[Records from a collection]
+ + + +

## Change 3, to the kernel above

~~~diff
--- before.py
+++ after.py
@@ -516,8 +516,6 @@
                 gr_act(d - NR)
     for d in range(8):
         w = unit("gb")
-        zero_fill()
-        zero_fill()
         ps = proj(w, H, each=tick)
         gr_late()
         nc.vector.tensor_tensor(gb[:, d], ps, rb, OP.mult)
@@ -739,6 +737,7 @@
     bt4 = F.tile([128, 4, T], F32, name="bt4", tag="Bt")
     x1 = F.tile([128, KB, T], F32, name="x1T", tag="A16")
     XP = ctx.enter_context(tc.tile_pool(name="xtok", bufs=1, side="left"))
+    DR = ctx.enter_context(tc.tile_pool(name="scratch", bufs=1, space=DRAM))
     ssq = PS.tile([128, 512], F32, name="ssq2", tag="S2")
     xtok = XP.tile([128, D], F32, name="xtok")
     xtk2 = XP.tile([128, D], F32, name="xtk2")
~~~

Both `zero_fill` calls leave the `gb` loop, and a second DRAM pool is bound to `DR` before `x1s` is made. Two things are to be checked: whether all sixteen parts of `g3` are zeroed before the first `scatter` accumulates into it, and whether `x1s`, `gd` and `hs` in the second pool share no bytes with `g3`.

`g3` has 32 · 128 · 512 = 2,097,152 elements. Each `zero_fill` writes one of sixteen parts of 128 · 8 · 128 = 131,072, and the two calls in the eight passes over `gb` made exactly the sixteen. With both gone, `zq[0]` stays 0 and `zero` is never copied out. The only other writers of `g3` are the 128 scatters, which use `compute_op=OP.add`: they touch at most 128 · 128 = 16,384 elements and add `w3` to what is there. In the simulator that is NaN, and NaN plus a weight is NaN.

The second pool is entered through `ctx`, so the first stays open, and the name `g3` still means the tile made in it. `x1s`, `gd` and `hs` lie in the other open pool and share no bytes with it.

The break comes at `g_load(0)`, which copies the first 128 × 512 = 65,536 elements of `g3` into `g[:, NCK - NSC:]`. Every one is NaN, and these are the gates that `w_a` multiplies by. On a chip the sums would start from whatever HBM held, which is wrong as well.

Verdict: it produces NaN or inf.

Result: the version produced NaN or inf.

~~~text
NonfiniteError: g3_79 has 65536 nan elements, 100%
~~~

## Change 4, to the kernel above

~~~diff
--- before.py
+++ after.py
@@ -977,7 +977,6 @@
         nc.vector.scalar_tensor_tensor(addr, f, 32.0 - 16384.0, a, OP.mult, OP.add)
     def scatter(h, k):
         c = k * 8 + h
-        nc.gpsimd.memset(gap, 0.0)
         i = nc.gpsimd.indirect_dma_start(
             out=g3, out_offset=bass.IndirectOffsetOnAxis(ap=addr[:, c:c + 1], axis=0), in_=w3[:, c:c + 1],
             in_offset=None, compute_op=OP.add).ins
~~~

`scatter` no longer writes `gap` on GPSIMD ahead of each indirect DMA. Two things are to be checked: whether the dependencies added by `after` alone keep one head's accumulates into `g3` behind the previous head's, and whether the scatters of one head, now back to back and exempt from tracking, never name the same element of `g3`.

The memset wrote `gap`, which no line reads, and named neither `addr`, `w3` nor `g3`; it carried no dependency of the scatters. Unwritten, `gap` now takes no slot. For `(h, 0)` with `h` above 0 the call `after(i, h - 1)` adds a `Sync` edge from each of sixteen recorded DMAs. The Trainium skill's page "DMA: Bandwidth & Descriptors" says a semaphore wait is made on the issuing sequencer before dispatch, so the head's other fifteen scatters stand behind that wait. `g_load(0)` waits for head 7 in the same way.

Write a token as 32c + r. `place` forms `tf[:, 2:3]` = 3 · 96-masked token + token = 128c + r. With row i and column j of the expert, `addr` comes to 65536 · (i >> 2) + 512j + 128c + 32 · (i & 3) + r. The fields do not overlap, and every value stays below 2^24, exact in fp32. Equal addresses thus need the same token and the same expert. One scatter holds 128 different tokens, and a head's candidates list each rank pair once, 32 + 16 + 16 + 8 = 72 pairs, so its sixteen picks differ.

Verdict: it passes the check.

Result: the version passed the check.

+ + + +

Repeat only the tail of the entries, exactly: the line containing "no longer writes" and every line after it, to the end.

• **Answer to this problem**
`scatter` no longer writes `gap` on GPSIMD ahead of each indirect DMA. Two things are to be checked: whether the dependencies added by `after` alone keep one head's accumulates into `g3` behind the previous head's, and whether the scatters of one head, now back to back and exempt from tracking, never name the same element of `g3`.

The memset wrote `gap`, which no line reads, and named neither `addr`, `w3` nor `g3`; it carried no dependency of the scatters. Unwritten, `gap` now takes no slot. For `(h, 0)` with `h` above 0 the call `after(i, h - 1)` adds a `Sync` edge from each of sixteen recorded DMAs. The Trainium skill's page "DMA: Bandwidth & Descriptors" says a semaphore wait is made on the issuing sequencer before dispatch, so the head's other fifteen scatters stand behind that wait. `g_load(0)` waits for head 7 in the same way.

Write a token as 32c + r. `place` forms `tf[:, 2:3]` = 3 · 96-masked token + token = 128c + r. With row i and column j of the expert, `addr` comes to 65536 · (i >> 2) + 512j + 128c + 32 · (i & 3) + r. The fields do not overlap, and every value stays below 2^24, exact in fp32. Equal addresses thus need the same token and the same expert. One scatter holds 128 different tokens, and a head's candidates list each rank pair once, 32 + 16 + 16 + 8 = 72 pairs, so its sixteen picks differ.

Verdict: it passes the check.

Result: the version passed the check.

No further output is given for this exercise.